** Opening EXERCISE INPUTS block **

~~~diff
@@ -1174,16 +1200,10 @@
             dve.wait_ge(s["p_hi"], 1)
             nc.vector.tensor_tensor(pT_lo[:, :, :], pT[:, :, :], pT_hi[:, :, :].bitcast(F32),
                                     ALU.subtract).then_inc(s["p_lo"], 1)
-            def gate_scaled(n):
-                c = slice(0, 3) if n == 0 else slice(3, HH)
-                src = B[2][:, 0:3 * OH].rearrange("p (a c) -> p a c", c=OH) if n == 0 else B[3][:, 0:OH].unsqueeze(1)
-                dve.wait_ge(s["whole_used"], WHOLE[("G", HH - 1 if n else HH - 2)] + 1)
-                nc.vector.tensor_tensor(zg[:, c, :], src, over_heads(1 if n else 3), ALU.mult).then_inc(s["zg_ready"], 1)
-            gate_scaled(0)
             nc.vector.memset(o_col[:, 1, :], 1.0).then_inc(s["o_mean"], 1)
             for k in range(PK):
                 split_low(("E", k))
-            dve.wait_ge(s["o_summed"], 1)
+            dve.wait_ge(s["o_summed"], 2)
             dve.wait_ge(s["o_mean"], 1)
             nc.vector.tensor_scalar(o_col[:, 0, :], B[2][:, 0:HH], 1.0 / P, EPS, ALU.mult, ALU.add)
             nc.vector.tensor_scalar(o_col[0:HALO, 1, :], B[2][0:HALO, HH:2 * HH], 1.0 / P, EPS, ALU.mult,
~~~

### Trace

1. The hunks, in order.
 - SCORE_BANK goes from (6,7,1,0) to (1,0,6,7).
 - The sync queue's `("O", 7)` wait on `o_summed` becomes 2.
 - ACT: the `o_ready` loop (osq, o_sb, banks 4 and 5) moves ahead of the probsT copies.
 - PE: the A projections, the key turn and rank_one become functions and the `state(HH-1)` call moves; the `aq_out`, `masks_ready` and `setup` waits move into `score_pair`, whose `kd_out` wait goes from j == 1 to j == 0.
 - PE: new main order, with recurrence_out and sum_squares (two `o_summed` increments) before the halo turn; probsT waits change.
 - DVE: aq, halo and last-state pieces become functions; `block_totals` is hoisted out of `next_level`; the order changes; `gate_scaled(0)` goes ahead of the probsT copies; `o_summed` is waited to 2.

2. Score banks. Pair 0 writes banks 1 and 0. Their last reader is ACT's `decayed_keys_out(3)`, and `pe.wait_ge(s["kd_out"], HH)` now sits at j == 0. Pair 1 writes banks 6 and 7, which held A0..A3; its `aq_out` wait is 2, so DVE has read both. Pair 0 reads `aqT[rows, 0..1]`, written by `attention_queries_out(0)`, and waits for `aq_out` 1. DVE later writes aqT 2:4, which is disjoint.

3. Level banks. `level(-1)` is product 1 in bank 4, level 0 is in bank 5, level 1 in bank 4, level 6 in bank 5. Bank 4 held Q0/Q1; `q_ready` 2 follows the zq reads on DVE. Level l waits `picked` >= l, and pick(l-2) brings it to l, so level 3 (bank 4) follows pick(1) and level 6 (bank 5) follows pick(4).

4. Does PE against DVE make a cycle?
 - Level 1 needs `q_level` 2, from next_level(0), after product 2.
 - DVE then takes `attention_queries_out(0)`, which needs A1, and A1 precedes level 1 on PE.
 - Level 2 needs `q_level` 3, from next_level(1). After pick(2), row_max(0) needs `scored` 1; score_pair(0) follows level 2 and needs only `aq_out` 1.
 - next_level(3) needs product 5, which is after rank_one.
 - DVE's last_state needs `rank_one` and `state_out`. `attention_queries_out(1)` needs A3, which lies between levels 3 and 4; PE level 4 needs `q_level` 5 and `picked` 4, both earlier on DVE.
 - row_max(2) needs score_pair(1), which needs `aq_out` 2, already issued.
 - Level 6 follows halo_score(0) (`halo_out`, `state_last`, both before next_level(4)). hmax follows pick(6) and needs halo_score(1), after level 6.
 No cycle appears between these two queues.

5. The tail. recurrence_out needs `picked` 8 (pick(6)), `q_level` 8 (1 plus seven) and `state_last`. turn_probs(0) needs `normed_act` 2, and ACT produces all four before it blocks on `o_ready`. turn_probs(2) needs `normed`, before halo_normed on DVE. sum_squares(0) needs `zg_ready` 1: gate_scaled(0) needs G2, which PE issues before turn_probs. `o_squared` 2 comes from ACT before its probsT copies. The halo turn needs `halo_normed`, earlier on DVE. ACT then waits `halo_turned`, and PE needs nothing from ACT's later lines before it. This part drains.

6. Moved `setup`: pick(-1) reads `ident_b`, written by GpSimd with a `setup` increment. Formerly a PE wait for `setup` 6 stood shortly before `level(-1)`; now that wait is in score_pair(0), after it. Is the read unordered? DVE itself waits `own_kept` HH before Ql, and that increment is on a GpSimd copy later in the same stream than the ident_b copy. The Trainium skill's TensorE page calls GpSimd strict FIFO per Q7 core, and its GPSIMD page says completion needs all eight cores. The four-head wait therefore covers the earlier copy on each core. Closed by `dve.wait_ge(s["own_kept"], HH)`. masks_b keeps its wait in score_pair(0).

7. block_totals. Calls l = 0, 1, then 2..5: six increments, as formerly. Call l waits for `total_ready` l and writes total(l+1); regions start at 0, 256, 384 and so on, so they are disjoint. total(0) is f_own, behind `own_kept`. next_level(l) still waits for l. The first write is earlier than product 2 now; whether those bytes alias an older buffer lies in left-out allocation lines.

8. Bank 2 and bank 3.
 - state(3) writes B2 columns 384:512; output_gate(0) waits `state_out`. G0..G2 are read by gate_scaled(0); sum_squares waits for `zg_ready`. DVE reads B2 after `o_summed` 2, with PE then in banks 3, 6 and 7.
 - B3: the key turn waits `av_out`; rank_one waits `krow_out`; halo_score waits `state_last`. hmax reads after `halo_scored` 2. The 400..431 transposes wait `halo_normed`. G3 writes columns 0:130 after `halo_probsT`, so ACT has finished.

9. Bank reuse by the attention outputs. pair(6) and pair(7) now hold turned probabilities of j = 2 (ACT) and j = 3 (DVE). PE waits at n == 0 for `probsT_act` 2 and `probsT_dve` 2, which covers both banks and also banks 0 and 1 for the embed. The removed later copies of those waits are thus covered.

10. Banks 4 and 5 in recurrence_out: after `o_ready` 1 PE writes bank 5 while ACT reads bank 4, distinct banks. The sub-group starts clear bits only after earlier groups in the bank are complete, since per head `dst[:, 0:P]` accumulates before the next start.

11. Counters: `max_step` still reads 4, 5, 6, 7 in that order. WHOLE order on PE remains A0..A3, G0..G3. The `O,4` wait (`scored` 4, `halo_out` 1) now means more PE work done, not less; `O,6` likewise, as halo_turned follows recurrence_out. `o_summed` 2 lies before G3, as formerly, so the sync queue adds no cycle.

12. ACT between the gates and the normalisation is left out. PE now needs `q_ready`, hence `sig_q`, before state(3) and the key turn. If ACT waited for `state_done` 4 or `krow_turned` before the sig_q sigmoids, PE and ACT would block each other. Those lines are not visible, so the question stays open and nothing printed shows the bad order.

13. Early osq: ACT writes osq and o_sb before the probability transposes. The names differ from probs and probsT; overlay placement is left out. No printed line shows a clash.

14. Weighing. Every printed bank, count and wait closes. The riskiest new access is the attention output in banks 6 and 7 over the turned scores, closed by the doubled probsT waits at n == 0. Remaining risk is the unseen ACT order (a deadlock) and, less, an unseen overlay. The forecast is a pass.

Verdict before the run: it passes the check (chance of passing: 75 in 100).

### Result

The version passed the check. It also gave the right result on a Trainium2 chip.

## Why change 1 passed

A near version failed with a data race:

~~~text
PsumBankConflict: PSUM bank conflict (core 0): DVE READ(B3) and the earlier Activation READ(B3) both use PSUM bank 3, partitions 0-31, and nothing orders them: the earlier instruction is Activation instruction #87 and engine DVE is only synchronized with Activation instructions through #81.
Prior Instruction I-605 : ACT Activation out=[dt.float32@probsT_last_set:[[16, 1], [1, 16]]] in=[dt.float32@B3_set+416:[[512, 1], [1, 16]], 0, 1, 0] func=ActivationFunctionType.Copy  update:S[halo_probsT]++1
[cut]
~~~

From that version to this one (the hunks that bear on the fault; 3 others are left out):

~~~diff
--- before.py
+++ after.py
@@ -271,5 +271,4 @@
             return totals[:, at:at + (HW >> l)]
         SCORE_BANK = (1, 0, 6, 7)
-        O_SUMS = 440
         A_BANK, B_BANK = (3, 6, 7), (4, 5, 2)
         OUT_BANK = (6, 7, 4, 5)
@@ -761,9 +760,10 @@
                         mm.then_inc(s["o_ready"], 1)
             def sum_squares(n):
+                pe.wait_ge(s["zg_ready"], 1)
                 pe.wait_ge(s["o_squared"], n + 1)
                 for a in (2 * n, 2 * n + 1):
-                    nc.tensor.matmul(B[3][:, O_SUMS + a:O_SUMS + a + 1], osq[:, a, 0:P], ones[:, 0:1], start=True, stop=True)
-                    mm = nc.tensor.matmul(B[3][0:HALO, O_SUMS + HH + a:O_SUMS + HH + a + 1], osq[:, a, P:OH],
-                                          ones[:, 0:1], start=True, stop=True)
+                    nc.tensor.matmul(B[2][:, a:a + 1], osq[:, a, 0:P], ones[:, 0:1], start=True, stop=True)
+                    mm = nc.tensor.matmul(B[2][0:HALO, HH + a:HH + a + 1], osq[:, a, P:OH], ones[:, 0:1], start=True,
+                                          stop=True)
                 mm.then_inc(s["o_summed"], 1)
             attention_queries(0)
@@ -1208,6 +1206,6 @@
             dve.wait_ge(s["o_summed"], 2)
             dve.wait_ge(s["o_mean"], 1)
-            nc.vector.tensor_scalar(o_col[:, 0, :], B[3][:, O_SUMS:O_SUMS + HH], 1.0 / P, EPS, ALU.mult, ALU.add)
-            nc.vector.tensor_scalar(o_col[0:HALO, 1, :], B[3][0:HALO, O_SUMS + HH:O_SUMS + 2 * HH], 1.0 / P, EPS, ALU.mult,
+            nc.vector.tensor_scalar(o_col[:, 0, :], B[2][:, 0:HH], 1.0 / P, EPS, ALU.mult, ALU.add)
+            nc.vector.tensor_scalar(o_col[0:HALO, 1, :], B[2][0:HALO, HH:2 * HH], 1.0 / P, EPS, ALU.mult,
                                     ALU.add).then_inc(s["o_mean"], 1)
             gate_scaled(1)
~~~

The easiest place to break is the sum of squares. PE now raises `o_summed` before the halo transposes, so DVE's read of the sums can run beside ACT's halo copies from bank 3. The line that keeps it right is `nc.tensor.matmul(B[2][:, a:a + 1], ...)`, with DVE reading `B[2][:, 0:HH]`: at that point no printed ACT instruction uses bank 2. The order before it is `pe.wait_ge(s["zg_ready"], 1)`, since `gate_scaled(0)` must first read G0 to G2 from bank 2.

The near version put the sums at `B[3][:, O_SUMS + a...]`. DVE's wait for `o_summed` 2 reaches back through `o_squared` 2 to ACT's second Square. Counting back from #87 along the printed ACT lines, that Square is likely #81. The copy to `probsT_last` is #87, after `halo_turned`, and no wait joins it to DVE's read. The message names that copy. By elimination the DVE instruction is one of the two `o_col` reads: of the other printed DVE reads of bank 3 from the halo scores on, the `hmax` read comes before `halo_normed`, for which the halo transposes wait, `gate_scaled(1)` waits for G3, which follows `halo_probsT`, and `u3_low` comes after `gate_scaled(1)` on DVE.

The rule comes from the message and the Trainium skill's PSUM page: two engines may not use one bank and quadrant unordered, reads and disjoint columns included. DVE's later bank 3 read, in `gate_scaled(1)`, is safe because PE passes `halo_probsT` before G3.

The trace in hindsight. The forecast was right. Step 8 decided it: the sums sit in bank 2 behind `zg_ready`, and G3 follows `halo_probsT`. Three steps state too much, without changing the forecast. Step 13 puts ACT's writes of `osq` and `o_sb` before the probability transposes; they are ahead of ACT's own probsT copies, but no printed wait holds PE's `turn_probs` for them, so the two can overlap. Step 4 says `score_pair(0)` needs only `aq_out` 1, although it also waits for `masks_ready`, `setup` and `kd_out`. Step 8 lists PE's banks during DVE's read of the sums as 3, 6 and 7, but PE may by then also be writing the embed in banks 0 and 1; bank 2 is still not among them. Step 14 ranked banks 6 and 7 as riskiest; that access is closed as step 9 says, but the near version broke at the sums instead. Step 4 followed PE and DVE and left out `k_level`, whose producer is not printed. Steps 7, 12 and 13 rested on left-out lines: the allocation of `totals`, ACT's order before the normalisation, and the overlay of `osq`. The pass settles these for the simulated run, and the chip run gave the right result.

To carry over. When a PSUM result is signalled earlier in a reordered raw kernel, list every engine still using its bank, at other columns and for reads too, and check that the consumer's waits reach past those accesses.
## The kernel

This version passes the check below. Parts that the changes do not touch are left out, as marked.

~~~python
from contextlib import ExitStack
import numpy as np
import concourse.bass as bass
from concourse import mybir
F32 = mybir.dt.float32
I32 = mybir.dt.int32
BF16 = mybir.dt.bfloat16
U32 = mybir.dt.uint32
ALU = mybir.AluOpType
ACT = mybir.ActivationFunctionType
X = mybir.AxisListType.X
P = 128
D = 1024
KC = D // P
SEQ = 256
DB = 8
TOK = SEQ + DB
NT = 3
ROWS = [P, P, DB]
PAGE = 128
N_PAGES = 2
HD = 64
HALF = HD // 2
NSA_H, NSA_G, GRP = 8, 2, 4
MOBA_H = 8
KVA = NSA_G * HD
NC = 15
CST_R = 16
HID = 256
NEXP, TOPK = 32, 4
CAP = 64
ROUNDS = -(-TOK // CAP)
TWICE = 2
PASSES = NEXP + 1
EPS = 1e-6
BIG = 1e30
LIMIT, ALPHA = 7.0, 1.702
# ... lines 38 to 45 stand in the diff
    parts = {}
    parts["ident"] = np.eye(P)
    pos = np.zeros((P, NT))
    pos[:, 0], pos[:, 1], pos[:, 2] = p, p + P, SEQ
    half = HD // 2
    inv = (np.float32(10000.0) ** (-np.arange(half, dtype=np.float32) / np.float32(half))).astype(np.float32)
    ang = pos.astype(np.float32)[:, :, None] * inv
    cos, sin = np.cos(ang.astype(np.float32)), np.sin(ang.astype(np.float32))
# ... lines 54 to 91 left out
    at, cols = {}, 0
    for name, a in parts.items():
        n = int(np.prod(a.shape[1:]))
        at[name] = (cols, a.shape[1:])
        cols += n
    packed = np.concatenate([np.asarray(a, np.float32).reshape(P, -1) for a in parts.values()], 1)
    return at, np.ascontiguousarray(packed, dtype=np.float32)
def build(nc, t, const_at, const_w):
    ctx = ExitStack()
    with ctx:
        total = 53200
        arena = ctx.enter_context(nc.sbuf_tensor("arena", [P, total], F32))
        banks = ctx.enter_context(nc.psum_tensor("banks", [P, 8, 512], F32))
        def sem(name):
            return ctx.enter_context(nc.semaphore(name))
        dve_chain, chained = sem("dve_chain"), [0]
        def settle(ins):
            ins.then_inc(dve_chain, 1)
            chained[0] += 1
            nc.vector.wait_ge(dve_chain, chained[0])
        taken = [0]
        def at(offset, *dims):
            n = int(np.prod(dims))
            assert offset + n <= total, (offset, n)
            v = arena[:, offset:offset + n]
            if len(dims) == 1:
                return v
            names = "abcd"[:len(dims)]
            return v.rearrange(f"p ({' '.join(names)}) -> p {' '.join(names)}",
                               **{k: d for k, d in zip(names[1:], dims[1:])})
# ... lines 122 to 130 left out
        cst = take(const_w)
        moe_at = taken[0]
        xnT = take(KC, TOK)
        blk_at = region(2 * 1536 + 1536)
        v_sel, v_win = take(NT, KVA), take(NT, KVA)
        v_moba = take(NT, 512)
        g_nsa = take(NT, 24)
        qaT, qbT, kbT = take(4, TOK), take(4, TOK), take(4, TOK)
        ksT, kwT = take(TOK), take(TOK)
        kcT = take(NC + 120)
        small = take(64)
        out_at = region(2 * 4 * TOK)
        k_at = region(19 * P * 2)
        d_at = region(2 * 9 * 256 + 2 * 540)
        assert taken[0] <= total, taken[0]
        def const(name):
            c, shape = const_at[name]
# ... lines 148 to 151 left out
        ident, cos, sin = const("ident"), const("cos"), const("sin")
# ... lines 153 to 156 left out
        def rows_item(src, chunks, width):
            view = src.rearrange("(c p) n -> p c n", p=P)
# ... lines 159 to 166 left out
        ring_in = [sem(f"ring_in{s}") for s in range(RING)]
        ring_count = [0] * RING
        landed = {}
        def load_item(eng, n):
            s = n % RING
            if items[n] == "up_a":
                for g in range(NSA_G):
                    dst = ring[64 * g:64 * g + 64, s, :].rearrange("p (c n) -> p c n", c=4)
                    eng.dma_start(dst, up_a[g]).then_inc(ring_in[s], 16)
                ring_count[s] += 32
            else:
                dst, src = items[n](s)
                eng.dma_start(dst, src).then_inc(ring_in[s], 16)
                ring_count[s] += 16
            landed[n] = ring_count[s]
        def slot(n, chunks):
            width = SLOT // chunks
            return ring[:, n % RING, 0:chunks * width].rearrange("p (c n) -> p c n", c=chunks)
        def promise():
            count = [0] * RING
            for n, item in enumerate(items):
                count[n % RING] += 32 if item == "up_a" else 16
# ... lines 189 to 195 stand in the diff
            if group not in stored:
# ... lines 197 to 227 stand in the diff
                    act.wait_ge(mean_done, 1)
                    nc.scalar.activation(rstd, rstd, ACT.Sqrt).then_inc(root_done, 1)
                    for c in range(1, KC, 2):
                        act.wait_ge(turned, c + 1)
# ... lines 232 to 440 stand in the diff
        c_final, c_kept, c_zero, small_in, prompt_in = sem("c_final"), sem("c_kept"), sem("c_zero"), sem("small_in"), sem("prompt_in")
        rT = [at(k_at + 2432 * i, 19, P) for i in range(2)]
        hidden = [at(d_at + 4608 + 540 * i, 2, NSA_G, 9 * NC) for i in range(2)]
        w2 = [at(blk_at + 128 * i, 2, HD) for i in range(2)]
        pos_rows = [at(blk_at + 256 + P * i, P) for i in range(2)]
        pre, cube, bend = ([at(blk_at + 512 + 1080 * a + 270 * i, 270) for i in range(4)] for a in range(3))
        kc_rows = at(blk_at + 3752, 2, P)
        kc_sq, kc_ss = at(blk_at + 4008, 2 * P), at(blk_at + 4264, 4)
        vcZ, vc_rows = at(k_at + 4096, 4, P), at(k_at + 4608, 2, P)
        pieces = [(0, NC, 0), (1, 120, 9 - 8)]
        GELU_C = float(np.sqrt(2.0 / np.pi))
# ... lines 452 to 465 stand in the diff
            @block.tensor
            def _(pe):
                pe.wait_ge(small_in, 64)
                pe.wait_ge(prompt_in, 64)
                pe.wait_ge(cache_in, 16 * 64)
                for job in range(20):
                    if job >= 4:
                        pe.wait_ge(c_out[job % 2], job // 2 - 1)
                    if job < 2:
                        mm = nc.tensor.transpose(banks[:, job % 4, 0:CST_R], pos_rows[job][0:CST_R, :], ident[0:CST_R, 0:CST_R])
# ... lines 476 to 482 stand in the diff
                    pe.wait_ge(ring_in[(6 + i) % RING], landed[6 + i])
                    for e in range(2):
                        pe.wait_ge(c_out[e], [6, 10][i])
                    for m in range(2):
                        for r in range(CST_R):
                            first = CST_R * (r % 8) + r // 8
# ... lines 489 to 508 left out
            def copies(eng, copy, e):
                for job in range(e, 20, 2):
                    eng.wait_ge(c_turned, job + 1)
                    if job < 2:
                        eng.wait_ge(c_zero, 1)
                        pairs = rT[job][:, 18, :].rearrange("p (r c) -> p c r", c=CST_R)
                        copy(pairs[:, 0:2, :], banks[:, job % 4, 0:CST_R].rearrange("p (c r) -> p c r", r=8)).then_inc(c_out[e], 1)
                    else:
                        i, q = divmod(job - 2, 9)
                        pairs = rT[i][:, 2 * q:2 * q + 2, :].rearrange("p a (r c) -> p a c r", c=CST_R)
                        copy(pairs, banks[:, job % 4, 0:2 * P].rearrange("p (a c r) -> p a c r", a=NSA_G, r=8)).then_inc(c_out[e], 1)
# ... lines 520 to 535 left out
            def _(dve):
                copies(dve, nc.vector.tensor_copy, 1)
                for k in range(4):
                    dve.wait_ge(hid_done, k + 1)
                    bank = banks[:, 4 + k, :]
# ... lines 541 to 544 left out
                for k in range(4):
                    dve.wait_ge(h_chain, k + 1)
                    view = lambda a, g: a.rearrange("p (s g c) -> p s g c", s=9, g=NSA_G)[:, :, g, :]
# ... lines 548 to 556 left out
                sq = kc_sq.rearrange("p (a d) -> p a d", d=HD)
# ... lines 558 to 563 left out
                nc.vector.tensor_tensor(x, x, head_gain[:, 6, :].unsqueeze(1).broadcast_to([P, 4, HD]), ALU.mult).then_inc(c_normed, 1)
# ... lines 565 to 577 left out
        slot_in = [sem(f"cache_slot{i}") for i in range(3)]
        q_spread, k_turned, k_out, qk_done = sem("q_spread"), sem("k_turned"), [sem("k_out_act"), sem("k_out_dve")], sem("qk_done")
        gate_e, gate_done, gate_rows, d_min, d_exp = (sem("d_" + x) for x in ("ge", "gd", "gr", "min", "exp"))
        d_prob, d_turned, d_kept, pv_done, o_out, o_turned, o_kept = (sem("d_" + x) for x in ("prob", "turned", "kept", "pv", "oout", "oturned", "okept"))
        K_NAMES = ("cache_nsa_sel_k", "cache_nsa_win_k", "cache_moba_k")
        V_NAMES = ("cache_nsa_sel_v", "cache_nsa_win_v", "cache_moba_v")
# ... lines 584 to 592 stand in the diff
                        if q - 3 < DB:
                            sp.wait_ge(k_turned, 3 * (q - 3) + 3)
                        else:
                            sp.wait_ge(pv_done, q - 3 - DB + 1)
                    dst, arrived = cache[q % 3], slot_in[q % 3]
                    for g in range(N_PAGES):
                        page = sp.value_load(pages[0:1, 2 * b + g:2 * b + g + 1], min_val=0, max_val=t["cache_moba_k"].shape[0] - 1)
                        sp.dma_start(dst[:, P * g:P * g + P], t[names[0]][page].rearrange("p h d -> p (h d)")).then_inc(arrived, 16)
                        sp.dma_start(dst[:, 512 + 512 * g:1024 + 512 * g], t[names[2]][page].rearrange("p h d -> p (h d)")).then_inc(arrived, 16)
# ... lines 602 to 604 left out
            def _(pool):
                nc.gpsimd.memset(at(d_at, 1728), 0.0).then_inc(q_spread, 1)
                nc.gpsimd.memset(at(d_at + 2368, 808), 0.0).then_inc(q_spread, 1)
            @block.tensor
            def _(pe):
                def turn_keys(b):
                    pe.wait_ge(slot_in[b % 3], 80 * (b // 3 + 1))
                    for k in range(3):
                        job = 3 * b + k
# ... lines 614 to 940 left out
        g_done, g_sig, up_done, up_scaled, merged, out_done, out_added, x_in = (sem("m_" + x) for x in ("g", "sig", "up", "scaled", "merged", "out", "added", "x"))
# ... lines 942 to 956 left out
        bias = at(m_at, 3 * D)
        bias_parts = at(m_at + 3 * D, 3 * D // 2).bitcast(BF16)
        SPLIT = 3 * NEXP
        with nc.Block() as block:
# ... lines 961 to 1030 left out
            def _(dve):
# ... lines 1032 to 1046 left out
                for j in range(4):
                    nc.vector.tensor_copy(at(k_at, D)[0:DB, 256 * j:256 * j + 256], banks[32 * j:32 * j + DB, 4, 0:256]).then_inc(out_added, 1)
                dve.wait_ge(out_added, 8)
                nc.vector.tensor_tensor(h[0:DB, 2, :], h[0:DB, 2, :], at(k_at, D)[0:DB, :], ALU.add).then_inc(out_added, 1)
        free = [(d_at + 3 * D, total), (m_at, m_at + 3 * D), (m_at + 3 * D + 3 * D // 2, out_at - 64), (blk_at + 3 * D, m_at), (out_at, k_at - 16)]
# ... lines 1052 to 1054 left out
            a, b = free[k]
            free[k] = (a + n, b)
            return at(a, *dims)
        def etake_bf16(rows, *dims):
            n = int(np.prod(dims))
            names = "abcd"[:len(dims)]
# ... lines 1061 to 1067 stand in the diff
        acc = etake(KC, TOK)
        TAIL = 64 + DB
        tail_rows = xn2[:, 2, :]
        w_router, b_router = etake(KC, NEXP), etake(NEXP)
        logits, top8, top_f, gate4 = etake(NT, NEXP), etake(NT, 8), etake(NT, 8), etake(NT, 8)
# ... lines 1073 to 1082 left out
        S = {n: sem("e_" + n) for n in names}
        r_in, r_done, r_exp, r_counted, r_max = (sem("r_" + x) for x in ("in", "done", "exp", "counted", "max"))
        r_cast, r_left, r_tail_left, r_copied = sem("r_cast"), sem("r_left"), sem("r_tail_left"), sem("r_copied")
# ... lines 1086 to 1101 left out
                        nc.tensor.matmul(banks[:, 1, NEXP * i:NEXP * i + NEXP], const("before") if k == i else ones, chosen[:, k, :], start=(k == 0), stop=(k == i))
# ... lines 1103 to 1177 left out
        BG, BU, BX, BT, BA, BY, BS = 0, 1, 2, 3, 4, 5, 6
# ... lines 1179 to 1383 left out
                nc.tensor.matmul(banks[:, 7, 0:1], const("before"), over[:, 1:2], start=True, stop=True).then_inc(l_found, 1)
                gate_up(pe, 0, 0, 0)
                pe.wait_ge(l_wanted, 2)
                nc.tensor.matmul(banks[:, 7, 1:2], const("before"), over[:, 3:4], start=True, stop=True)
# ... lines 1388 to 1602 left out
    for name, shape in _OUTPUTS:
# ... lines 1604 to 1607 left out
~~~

** Closing EXERCISE INPUTS block **

— WORK TASK —
Copy every line above that includes the string "between".

— SOLUTION TO THIS EXERCISE —
 - DVE's last_state needs `rank_one` and `state_out`. `attention_queries_out(1)` needs A3, which lies between levels 3 and 4; PE level 4 needs `q_level` 5 and `picked` 4, both earlier on DVE.
 No cycle appears between these two queues.
12. ACT between the gates and the normalisation is left out. PE now needs `q_ready`, hence `sig_q`, before state(3) and the key turn. If ACT waited for `state_done` 4 or `krow_turned` before the sig_q sigmoids, PE and ACT would block each other. Those lines are not visible, so the question stays open and nothing printed shows the bad order.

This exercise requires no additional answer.